**What you need to do:** From the records below, pull each line that has "matmul".

**Input material:**
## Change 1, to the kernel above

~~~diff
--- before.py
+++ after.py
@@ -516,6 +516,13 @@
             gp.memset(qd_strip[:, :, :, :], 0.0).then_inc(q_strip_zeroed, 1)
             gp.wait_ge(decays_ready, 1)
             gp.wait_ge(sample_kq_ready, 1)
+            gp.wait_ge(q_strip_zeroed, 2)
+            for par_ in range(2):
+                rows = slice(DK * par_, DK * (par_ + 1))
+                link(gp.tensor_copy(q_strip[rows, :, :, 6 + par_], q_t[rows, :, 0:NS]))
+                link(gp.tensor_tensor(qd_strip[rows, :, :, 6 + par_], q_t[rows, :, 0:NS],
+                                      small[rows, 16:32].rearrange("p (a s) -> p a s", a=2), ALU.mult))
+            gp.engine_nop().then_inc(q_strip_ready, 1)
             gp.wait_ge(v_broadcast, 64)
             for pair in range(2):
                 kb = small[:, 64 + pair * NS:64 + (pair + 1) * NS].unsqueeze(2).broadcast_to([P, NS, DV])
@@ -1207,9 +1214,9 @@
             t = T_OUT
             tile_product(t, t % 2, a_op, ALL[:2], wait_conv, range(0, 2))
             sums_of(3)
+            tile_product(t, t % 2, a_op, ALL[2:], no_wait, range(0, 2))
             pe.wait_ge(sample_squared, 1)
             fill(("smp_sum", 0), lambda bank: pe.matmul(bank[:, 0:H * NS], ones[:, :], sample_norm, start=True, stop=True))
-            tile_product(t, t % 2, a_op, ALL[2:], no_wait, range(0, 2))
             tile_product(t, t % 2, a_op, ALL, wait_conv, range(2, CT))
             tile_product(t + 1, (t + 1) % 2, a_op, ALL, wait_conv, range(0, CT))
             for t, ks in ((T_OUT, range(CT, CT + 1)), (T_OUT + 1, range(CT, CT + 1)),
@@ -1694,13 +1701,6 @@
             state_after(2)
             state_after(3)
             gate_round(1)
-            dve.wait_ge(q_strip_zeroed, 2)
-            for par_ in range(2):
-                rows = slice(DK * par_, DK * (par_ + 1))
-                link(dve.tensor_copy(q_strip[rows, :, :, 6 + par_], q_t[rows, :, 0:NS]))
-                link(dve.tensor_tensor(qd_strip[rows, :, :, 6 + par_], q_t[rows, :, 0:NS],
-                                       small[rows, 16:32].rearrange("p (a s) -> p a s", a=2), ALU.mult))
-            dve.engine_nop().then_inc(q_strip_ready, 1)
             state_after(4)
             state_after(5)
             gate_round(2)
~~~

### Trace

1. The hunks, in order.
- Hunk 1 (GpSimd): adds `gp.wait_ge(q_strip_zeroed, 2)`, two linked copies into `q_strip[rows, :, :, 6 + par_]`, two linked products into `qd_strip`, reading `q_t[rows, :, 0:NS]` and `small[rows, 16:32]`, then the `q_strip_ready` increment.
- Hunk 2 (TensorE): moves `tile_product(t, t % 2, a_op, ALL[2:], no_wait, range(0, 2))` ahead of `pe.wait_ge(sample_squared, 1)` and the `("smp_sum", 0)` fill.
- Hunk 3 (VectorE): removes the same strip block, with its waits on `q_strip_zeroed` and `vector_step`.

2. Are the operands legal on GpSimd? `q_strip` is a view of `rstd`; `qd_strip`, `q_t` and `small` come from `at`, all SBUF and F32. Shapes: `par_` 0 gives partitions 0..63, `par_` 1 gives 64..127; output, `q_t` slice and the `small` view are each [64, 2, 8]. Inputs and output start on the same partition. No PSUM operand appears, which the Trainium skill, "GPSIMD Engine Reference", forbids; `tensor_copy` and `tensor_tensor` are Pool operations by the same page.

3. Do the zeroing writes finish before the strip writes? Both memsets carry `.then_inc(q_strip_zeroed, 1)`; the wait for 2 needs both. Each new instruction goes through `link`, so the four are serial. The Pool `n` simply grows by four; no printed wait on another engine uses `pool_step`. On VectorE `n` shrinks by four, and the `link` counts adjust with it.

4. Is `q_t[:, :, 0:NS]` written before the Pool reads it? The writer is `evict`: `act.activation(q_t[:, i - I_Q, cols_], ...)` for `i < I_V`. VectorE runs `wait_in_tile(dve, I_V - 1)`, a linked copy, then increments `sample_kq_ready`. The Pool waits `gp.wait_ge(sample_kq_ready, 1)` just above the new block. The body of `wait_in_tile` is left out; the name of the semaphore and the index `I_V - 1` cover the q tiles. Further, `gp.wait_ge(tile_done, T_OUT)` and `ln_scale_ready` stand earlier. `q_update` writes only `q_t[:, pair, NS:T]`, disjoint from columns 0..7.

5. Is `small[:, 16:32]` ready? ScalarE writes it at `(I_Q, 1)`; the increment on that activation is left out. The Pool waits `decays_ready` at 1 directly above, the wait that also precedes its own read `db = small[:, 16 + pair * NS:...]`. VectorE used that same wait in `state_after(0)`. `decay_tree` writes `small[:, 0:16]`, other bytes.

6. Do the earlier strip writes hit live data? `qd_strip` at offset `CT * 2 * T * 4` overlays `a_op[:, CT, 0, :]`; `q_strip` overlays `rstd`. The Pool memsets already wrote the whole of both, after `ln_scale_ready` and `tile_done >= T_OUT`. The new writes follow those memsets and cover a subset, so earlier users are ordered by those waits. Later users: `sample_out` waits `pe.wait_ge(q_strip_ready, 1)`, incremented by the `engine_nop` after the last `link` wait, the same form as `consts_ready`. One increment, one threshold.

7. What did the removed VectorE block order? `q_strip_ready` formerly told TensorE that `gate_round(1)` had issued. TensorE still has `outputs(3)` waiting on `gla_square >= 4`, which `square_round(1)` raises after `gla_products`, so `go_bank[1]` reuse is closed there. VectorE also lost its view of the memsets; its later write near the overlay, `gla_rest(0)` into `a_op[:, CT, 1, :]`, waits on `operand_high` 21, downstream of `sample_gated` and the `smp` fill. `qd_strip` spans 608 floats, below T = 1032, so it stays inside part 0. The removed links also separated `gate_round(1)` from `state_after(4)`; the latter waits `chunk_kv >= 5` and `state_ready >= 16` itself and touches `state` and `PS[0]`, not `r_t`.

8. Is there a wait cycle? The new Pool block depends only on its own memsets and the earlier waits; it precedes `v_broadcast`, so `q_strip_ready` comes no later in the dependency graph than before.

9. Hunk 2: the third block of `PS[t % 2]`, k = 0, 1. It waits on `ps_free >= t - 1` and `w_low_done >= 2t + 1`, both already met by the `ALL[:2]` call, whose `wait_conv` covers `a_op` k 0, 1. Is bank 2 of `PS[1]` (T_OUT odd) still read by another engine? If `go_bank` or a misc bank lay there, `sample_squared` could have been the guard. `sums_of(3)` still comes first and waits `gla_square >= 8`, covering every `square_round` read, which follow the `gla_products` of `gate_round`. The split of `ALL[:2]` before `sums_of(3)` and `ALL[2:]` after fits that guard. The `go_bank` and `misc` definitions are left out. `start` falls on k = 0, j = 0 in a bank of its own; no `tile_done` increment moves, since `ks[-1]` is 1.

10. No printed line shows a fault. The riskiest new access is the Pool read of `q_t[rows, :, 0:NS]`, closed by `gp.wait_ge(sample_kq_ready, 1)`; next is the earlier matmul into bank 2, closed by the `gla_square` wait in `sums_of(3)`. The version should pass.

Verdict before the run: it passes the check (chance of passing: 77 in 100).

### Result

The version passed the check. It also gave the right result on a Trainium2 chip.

**Result for this task:**
             fill(("smp_sum", 0), lambda bank: pe.matmul(bank[:, 0:H * NS], ones[:, :], sample_norm, start=True, stop=True))
10. No printed line shows a fault. The riskiest new access is the Pool read of `q_t[rows, :, 0:NS]`, closed by `gp.wait_ge(sample_kq_ready, 1)`; next is the earlier matmul into bank 2, closed by the `gla_square` wait in `sums_of(3)`. The version should pass.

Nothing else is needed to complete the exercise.